### Task goal
Starting at the line with "D_MIX = D_MODEL" and going on through the line with "for name, value", reproduce each line in the records below exactly and nothing more.

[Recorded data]
'''

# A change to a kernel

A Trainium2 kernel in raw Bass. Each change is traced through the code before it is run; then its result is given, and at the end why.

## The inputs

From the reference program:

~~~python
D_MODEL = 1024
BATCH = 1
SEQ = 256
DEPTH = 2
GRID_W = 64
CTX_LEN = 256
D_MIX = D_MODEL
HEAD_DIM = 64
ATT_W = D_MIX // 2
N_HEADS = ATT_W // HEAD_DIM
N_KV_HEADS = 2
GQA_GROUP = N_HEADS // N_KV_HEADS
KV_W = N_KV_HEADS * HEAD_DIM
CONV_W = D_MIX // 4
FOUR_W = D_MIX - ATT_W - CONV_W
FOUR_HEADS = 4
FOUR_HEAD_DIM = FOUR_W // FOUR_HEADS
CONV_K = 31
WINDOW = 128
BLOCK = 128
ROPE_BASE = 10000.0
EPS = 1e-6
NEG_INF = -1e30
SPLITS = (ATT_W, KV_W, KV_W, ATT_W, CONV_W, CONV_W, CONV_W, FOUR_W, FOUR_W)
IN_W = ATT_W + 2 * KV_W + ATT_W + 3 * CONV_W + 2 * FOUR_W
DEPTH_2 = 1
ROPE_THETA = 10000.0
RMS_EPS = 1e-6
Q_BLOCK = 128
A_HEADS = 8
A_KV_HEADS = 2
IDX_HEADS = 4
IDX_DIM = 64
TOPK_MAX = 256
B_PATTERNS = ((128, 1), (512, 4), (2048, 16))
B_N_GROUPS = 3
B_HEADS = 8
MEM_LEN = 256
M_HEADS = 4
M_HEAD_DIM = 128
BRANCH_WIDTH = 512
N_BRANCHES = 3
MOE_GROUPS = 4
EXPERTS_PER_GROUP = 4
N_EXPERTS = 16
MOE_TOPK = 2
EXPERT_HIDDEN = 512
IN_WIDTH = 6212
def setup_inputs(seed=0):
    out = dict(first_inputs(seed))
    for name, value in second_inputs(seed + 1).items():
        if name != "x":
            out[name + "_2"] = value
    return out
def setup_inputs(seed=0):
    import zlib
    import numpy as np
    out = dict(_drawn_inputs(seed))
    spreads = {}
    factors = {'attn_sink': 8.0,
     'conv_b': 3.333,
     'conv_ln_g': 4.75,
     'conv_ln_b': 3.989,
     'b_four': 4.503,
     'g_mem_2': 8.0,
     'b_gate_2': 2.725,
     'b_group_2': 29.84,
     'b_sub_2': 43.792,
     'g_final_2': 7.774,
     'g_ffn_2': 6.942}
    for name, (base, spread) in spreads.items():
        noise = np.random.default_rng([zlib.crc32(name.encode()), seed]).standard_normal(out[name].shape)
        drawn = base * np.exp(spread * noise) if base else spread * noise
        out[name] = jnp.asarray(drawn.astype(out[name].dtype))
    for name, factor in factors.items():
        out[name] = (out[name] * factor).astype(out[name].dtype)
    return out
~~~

'''

### Answer section
D_MIX = D_MODEL
HEAD_DIM = 64
ATT_W = D_MIX // 2
N_HEADS = ATT_W // HEAD_DIM
N_KV_HEADS = 2
GQA_GROUP = N_HEADS // N_KV_HEADS
KV_W = N_KV_HEADS * HEAD_DIM
CONV_W = D_MIX // 4
FOUR_W = D_MIX - ATT_W - CONV_W
FOUR_HEADS = 4
FOUR_HEAD_DIM = FOUR_W // FOUR_HEADS
CONV_K = 31
WINDOW = 128
BLOCK = 128
ROPE_BASE = 10000.0
EPS = 1e-6
NEG_INF = -1e30
SPLITS = (ATT_W, KV_W, KV_W, ATT_W, CONV_W, CONV_W, CONV_W, FOUR_W, FOUR_W)
IN_W = ATT_W + 2 * KV_W + ATT_W + 3 * CONV_W + 2 * FOUR_W
DEPTH_2 = 1
ROPE_THETA = 10000.0
RMS_EPS = 1e-6
Q_BLOCK = 128
A_HEADS = 8
A_KV_HEADS = 2
IDX_HEADS = 4
IDX_DIM = 64
TOPK_MAX = 256
B_PATTERNS = ((128, 1), (512, 4), (2048, 16))
B_N_GROUPS = 3
B_HEADS = 8
MEM_LEN = 256
M_HEADS = 4
M_HEAD_DIM = 128
BRANCH_WIDTH = 512
N_BRANCHES = 3
MOE_GROUPS = 4
EXPERTS_PER_GROUP = 4
N_EXPERTS = 16
MOE_TOPK = 2
EXPERT_HIDDEN = 512
IN_WIDTH = 6212
def setup_inputs(seed=0):
    out = dict(first_inputs(seed))
    for name, value in second_inputs(seed + 1).items():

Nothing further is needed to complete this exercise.